INPUT RECORDS START
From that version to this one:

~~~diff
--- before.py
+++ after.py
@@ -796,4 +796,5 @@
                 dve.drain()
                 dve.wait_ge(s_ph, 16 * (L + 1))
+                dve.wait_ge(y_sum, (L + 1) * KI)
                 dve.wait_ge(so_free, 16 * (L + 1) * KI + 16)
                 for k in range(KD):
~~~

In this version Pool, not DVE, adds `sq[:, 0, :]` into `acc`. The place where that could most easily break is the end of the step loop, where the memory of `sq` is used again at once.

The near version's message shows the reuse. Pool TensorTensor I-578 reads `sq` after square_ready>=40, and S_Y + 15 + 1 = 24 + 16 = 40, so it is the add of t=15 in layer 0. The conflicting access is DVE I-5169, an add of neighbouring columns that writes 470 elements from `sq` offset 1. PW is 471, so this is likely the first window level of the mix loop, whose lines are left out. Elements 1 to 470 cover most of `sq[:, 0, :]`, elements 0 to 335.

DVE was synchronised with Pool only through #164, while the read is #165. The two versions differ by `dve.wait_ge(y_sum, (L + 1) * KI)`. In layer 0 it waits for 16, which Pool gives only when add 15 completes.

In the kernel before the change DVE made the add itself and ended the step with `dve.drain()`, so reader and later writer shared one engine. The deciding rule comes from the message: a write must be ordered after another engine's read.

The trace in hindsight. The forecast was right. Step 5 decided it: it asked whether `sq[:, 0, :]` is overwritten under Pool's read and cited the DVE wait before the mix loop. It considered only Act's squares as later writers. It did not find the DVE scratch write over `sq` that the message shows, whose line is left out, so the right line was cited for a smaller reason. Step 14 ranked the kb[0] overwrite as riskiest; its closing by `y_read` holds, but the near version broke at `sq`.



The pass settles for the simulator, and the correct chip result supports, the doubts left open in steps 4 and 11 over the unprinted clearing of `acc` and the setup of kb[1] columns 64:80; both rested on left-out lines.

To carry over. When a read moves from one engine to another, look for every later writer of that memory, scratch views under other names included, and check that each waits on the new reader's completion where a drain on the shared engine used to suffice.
INPUT RECORDS END
INPUT RECORDS START
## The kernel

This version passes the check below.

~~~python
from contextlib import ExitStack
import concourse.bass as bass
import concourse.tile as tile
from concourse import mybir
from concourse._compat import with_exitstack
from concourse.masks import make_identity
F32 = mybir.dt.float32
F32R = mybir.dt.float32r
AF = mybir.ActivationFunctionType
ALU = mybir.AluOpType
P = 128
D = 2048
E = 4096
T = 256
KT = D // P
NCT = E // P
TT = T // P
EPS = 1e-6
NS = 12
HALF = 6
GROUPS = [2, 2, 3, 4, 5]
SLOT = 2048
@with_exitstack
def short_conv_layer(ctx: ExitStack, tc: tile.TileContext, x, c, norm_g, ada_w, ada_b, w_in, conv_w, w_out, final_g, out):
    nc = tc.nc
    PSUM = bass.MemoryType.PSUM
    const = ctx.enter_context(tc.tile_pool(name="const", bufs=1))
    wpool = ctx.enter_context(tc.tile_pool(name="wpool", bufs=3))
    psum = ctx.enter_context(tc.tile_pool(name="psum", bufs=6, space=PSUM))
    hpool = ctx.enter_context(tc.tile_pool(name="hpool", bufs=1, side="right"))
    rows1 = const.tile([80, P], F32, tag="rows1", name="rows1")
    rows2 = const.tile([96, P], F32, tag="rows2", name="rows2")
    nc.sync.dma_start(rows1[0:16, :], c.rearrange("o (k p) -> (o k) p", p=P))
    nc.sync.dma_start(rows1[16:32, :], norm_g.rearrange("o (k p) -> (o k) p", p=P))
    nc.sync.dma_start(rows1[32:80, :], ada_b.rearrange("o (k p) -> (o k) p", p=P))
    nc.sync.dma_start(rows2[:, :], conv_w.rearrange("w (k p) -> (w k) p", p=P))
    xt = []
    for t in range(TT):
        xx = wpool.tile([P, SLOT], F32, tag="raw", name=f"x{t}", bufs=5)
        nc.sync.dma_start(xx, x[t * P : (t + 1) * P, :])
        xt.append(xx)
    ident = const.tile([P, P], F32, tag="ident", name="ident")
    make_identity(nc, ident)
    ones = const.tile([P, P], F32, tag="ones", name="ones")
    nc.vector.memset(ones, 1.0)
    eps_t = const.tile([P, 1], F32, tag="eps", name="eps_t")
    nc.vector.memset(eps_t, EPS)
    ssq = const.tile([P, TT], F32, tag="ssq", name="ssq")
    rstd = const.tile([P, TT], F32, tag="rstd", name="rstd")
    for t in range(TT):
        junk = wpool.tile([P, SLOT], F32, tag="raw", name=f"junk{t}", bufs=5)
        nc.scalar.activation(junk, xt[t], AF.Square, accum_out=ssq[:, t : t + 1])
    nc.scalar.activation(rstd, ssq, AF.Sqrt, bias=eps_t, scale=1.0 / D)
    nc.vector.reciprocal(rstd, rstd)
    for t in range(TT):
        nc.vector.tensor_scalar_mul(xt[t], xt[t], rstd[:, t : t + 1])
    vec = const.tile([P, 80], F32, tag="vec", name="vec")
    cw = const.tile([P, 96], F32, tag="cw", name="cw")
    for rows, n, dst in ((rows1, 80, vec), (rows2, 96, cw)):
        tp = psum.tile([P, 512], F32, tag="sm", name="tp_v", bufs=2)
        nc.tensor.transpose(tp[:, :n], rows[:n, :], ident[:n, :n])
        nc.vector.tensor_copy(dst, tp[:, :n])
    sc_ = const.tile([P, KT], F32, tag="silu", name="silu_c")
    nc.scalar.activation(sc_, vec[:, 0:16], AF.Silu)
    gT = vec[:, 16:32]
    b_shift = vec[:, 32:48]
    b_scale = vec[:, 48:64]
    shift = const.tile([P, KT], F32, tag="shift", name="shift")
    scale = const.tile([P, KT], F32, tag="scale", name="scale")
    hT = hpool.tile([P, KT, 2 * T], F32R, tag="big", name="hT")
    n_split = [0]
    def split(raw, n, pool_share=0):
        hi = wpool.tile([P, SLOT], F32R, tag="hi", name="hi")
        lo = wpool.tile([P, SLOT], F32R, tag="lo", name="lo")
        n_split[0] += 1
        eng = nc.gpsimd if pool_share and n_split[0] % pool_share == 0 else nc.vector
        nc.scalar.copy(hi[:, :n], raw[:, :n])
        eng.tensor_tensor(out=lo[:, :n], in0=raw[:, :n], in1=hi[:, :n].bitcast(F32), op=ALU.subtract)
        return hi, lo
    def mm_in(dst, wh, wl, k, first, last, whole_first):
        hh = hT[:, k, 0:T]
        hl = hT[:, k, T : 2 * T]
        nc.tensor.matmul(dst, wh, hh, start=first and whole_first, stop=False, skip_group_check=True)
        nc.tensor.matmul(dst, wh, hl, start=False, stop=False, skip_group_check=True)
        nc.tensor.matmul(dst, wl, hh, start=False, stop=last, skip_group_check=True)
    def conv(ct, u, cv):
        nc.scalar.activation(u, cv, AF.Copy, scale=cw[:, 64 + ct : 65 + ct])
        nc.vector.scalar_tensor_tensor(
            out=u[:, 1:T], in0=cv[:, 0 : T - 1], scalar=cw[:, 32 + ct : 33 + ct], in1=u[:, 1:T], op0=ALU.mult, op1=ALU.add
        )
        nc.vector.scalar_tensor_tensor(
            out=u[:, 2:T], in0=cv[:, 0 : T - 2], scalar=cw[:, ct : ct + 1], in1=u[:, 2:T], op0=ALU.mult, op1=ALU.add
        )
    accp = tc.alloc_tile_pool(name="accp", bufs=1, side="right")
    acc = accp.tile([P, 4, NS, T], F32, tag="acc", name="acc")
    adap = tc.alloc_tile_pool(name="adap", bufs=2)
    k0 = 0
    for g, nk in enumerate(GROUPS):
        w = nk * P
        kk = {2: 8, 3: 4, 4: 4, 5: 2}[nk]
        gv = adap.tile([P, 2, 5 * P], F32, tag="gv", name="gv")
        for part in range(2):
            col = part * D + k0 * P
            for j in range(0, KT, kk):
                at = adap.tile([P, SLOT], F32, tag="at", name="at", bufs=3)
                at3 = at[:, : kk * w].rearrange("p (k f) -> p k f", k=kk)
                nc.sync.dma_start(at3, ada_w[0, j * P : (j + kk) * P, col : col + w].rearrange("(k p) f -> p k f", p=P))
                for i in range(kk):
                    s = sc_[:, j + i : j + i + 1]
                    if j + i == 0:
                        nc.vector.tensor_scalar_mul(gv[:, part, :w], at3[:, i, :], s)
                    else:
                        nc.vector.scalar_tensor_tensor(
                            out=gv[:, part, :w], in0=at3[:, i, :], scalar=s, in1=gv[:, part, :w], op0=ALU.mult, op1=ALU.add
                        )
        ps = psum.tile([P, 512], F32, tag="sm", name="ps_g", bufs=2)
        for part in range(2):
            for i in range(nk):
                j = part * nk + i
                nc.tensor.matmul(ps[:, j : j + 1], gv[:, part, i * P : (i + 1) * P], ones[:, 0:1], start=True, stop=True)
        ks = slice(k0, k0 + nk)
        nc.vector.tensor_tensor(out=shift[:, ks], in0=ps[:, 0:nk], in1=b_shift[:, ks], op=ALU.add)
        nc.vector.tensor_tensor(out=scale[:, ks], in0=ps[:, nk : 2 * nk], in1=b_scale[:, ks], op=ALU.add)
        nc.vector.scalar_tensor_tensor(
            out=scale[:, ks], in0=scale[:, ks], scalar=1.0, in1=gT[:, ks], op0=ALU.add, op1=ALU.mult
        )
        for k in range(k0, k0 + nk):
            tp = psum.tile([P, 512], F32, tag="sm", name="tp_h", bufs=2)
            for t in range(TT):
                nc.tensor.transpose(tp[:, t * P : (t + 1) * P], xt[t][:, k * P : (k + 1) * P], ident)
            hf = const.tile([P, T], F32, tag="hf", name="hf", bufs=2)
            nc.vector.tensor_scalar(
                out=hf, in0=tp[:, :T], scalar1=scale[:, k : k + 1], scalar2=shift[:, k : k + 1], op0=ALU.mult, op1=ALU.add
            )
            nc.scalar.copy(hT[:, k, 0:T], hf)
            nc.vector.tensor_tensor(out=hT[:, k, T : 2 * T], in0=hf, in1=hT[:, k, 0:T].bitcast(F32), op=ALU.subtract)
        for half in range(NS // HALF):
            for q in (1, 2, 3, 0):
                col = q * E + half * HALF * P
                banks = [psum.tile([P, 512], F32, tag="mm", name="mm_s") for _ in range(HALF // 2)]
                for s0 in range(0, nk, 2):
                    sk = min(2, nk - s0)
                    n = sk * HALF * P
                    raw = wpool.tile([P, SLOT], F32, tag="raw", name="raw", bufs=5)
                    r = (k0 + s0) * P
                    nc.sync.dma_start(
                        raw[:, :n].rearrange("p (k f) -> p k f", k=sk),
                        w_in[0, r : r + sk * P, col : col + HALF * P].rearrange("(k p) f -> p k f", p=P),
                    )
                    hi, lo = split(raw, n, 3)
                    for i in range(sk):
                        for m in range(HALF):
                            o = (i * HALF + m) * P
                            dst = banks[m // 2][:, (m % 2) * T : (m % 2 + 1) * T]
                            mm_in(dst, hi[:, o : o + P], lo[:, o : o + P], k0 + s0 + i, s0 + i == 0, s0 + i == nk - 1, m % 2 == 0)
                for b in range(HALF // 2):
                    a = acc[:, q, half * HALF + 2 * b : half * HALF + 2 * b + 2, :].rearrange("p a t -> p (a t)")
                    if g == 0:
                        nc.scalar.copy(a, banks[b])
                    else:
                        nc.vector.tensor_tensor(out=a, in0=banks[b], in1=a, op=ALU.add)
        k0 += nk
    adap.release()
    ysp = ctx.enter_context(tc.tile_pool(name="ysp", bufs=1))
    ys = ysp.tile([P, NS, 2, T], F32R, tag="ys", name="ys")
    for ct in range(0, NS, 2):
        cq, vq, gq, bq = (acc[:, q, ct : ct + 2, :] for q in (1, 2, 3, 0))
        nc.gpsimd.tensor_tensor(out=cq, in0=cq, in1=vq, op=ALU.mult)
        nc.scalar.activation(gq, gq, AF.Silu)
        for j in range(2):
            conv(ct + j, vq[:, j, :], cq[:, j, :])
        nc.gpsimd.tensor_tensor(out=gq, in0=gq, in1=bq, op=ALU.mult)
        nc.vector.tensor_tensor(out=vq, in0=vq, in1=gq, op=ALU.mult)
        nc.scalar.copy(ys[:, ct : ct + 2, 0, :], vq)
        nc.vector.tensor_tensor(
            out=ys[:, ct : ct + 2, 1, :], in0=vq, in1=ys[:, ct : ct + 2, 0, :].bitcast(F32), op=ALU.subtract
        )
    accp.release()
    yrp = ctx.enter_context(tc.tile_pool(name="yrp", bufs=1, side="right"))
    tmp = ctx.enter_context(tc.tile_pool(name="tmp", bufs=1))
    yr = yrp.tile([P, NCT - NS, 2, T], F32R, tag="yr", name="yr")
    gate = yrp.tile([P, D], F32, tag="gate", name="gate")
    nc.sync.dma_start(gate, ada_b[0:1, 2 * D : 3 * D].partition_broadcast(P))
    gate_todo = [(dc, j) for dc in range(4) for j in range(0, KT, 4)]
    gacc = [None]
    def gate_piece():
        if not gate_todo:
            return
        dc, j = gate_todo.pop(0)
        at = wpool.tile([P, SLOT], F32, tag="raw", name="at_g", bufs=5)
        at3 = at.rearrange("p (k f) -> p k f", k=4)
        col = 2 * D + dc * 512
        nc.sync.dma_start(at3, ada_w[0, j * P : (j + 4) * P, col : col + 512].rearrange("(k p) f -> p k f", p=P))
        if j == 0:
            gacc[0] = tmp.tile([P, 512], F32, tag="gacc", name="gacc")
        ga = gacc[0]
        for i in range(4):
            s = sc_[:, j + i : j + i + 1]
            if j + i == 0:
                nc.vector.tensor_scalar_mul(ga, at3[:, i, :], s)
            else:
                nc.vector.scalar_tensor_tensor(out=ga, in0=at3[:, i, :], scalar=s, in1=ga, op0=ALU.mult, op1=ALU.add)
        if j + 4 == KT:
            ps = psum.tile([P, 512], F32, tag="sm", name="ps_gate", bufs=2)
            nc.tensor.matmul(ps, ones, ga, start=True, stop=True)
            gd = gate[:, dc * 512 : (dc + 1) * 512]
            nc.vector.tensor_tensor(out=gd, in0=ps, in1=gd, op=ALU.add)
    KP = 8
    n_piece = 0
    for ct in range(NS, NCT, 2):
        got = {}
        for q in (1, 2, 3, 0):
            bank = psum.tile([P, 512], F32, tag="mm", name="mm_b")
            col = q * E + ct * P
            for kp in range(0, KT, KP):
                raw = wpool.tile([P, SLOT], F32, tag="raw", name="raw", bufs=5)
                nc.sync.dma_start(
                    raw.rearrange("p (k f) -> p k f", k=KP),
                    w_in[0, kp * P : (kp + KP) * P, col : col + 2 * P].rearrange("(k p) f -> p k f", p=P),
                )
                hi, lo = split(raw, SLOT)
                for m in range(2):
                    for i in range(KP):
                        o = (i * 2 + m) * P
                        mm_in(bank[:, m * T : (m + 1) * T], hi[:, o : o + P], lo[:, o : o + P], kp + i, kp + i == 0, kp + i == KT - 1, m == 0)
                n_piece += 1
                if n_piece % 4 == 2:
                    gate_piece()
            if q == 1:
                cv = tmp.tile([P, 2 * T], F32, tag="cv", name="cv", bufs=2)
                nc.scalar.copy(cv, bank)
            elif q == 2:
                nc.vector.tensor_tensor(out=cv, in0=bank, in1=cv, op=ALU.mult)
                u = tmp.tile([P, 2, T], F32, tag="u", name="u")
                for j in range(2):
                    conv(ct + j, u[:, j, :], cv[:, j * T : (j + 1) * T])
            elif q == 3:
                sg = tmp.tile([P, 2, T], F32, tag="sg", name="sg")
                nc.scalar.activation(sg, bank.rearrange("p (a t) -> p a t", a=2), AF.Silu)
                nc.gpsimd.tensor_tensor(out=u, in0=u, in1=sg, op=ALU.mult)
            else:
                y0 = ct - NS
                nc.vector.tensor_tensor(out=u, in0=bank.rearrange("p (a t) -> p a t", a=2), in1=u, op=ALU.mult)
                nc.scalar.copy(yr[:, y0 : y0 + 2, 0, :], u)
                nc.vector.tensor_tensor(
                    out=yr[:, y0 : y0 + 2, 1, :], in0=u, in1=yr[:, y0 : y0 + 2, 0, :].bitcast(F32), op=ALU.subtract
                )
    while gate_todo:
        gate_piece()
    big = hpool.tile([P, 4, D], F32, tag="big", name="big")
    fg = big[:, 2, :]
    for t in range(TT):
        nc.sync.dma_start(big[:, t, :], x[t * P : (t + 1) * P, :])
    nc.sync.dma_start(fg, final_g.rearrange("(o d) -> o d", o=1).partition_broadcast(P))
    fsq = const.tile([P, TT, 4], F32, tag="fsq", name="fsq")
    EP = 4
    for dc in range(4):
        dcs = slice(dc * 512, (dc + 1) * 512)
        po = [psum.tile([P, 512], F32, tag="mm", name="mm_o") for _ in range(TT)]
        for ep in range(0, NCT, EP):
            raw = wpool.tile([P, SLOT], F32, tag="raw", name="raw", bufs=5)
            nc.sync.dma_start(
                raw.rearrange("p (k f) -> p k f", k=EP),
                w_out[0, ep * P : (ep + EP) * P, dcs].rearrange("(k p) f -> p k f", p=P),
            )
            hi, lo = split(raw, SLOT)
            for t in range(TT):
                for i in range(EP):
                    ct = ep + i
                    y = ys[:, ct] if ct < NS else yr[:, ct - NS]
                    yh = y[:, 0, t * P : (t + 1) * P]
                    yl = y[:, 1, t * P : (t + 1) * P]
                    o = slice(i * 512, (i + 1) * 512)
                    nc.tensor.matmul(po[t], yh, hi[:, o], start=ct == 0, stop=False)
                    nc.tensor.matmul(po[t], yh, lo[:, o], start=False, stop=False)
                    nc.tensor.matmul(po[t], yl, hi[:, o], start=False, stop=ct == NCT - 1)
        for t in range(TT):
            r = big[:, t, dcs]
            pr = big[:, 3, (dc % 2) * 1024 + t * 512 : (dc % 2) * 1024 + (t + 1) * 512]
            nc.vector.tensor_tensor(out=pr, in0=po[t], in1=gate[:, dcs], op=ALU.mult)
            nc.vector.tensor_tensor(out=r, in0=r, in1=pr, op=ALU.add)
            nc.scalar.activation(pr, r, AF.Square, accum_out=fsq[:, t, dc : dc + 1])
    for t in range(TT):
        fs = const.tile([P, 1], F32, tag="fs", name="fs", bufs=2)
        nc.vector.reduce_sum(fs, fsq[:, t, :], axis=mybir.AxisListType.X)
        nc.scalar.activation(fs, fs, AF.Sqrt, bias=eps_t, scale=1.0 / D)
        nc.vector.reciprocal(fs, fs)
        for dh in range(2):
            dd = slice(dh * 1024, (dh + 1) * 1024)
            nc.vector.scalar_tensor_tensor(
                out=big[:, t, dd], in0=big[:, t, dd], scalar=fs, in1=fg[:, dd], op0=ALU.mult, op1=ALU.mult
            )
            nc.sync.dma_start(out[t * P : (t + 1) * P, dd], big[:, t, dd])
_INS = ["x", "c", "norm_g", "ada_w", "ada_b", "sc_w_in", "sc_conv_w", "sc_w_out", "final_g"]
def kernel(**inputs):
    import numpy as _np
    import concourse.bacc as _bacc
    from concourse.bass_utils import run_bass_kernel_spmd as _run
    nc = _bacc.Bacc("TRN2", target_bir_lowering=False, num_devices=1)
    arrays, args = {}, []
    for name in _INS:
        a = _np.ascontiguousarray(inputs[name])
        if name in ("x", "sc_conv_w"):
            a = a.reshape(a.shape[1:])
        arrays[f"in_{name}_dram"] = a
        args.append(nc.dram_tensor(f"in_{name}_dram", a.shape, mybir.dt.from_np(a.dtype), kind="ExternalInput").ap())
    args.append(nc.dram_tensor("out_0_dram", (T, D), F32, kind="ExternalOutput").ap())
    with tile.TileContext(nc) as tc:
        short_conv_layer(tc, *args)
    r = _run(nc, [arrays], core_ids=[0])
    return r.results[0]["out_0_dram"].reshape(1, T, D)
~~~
INPUT RECORDS END
WORK TO BE COMPLETED ▸
Output the lines above between the one holding "nc.gpsimd.tensor_tensor(out=cq, in0=cq, in1=vq, op=ALU.mult)" and the one holding "col = 2 * D + dc * 512", inclusive, with nothing before or after them.

FINISHED EXERCISE ▸
        nc.gpsimd.tensor_tensor(out=cq, in0=cq, in1=vq, op=ALU.mult)
        nc.scalar.activation(gq, gq, AF.Silu)
        for j in range(2):
            conv(ct + j, vq[:, j, :], cq[:, j, :])
        nc.gpsimd.tensor_tensor(out=gq, in0=gq, in1=bq, op=ALU.mult)
        nc.vector.tensor_tensor(out=vq, in0=vq, in1=gq, op=ALU.mult)
        nc.scalar.copy(ys[:, ct : ct + 2, 0, :], vq)
        nc.vector.tensor_tensor(
            out=ys[:, ct : ct + 2, 1, :], in0=vq, in1=ys[:, ct : ct + 2, 0, :].bitcast(F32), op=ALU.subtract
        )
    accp.release()
    yrp = ctx.enter_context(tc.tile_pool(name="yrp", bufs=1, side="right"))
    tmp = ctx.enter_context(tc.tile_pool(name="tmp", bufs=1))
    yr = yrp.tile([P, NCT - NS, 2, T], F32R, tag="yr", name="yr")
    gate = yrp.tile([P, D], F32, tag="gate", name="gate")
    nc.sync.dma_start(gate, ada_b[0:1, 2 * D : 3 * D].partition_broadcast(P))
    gate_todo = [(dc, j) for dc in range(4) for j in range(0, KT, 4)]
    gacc = [None]
    def gate_piece():
        if not gate_todo:
            return
        dc, j = gate_todo.pop(0)
        at = wpool.tile([P, SLOT], F32, tag="raw", name="at_g", bufs=5)
        at3 = at.rearrange("p (k f) -> p k f", k=4)
        col = 2 * D + dc * 512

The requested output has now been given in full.